■ **ACTIVITY**
Copy out exactly the lines below that run from the one holding "to unit N_GQA+7." to the one holding "4. Are banks", keeping both of those lines and no others.

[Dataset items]
▼

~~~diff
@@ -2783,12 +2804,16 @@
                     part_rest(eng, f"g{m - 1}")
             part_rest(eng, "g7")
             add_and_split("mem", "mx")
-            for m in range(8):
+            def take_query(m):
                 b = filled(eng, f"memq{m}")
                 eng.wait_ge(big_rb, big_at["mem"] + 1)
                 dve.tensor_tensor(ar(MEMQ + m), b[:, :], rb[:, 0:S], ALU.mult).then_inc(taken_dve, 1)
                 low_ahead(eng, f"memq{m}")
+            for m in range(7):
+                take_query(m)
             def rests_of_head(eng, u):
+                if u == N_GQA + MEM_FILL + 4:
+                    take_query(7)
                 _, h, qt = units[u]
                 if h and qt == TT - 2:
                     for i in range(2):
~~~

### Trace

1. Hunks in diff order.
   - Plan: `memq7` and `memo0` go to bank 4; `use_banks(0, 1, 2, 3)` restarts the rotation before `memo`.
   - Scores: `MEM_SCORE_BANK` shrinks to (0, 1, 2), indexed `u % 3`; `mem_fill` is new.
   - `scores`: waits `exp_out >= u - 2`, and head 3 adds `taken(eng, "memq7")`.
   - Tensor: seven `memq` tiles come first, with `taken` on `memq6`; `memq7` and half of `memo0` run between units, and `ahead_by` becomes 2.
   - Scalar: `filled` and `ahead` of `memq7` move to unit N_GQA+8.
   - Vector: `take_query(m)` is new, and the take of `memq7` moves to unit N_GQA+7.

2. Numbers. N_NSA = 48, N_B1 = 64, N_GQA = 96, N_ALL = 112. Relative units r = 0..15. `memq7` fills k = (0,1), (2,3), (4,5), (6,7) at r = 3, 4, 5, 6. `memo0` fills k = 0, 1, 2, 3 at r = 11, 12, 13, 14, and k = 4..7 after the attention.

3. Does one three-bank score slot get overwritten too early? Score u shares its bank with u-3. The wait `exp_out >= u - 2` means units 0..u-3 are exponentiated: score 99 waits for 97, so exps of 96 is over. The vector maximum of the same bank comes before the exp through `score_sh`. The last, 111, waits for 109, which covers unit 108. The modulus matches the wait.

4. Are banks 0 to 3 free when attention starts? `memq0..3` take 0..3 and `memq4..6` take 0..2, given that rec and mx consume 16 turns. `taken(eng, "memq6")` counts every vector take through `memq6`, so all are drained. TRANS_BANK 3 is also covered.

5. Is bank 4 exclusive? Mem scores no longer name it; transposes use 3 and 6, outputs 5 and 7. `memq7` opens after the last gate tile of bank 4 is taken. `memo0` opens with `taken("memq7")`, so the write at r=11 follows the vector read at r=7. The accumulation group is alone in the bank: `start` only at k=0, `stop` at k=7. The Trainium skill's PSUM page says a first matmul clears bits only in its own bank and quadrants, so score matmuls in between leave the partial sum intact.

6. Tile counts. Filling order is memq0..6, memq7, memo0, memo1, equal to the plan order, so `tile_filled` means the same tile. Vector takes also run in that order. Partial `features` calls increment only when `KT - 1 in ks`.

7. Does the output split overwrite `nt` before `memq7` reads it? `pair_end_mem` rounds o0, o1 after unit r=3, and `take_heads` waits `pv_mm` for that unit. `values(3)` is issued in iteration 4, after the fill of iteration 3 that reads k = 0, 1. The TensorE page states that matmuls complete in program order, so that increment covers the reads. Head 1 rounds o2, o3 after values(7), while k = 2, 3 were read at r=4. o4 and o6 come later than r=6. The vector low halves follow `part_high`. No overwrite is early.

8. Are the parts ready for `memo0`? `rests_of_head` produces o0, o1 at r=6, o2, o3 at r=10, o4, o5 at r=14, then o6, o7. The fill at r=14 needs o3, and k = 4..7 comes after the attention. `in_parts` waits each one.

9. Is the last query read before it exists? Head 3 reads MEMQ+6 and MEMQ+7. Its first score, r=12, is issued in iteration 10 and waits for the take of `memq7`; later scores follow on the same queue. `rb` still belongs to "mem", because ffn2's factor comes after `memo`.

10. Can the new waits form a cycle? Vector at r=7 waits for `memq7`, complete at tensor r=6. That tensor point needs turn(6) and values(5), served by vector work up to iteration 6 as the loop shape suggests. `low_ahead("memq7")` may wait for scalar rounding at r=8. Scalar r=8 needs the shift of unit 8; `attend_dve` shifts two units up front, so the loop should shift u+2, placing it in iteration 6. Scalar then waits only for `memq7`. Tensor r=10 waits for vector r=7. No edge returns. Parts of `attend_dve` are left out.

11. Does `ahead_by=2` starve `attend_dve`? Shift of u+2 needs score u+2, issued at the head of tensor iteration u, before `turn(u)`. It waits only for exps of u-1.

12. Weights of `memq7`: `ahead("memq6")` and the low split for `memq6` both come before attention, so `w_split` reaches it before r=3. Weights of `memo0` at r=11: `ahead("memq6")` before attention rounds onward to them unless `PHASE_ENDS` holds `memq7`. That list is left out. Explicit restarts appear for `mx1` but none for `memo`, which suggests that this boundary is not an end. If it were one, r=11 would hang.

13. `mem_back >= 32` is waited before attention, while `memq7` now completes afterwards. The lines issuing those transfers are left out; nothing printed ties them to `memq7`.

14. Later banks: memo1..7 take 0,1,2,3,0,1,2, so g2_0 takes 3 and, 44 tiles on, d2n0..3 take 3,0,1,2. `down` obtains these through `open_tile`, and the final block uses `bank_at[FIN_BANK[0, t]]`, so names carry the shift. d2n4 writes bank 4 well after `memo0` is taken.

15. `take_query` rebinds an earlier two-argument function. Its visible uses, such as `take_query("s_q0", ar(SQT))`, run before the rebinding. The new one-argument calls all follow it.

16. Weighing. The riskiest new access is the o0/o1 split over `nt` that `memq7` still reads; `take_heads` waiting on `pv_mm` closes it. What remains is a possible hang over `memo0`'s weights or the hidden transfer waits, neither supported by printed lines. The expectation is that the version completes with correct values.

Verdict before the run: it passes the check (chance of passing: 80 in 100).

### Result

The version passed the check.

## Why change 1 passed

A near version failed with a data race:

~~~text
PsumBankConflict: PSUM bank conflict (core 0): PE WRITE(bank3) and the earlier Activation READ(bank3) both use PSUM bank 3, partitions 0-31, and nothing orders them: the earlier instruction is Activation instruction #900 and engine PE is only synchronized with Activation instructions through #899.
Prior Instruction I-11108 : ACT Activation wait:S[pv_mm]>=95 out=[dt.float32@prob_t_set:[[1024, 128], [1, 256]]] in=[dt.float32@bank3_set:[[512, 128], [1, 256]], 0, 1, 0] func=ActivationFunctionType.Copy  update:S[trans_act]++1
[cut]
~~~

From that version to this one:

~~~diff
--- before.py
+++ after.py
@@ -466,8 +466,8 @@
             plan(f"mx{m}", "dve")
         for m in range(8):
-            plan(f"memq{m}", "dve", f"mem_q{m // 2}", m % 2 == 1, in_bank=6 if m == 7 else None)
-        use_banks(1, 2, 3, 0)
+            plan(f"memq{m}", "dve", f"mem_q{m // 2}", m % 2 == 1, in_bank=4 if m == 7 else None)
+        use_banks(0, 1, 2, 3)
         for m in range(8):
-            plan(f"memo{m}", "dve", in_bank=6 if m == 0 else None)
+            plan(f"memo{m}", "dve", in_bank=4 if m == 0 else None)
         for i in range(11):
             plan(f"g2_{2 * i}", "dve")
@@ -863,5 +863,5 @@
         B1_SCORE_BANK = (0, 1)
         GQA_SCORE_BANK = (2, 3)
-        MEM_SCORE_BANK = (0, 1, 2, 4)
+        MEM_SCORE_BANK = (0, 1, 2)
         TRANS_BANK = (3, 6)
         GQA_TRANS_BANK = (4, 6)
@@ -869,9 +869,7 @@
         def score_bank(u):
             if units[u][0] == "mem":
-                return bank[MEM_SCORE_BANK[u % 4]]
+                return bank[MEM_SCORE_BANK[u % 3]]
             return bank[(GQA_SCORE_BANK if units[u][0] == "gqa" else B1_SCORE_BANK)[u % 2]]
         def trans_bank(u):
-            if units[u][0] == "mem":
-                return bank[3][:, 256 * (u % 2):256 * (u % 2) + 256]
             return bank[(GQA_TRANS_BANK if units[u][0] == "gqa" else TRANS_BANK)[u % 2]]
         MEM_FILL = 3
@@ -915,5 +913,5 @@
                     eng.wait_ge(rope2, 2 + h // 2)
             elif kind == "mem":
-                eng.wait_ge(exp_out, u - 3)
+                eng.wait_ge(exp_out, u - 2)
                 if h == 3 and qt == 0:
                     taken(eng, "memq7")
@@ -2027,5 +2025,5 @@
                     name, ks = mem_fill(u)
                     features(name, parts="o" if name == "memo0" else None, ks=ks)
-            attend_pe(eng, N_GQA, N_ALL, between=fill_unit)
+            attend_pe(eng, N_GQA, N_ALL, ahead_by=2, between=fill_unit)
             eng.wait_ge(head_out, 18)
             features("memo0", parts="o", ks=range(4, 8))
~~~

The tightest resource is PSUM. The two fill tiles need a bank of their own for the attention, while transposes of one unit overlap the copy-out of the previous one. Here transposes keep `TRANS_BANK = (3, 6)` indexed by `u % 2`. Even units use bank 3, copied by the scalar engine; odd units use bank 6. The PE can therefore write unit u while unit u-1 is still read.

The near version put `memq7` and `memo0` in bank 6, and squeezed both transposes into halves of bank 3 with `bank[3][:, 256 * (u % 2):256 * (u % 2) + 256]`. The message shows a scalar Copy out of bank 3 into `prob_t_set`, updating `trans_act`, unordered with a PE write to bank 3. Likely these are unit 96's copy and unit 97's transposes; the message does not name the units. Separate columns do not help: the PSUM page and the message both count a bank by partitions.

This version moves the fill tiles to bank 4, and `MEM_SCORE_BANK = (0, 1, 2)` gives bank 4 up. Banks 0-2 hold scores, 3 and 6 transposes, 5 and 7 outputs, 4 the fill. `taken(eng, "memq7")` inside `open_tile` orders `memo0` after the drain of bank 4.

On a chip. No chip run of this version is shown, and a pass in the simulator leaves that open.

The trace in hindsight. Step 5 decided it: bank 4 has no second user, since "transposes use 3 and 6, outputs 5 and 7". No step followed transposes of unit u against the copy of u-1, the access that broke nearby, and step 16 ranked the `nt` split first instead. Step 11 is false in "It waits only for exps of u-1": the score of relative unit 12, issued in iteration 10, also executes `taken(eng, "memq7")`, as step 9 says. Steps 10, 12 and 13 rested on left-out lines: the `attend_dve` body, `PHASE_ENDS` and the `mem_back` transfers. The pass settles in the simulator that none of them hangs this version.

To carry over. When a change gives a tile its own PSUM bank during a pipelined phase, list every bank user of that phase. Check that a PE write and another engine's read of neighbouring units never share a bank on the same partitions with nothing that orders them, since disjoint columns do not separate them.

▲

■ **TASK RESULT**
   - Vector: `take_query(m)` is new, and the take of `memq7` moves to unit N_GQA+7.

2. Numbers. N_NSA = 48, N_B1 = 64, N_GQA = 96, N_ALL = 112. Relative units r = 0..15. `memq7` fills k = (0,1), (2,3), (4,5), (6,7) at r = 3, 4, 5, 6. `memo0` fills k = 0, 1, 2, 3 at r = 11, 12, 13, 14, and k = 4..7 after the attention.

3. Does one three-bank score slot get overwritten too early? Score u shares its bank with u-3. The wait `exp_out >= u - 2` means units 0..u-3 are exponentiated: score 99 waits for 97, so exps of 96 is over. The vector maximum of the same bank comes before the exp through `score_sh`. The last, 111, waits for 109, which covers unit 108. The modulus matches the wait.

4. Are banks 0 to 3 free when attention starts? `memq0..3` take 0..3 and `memq4..6` take 0..2, given that rec and mx consume 16 turns. `taken(eng, "memq6")` counts every vector take through `memq6`, so all are drained. TRANS_BANK 3 is also covered.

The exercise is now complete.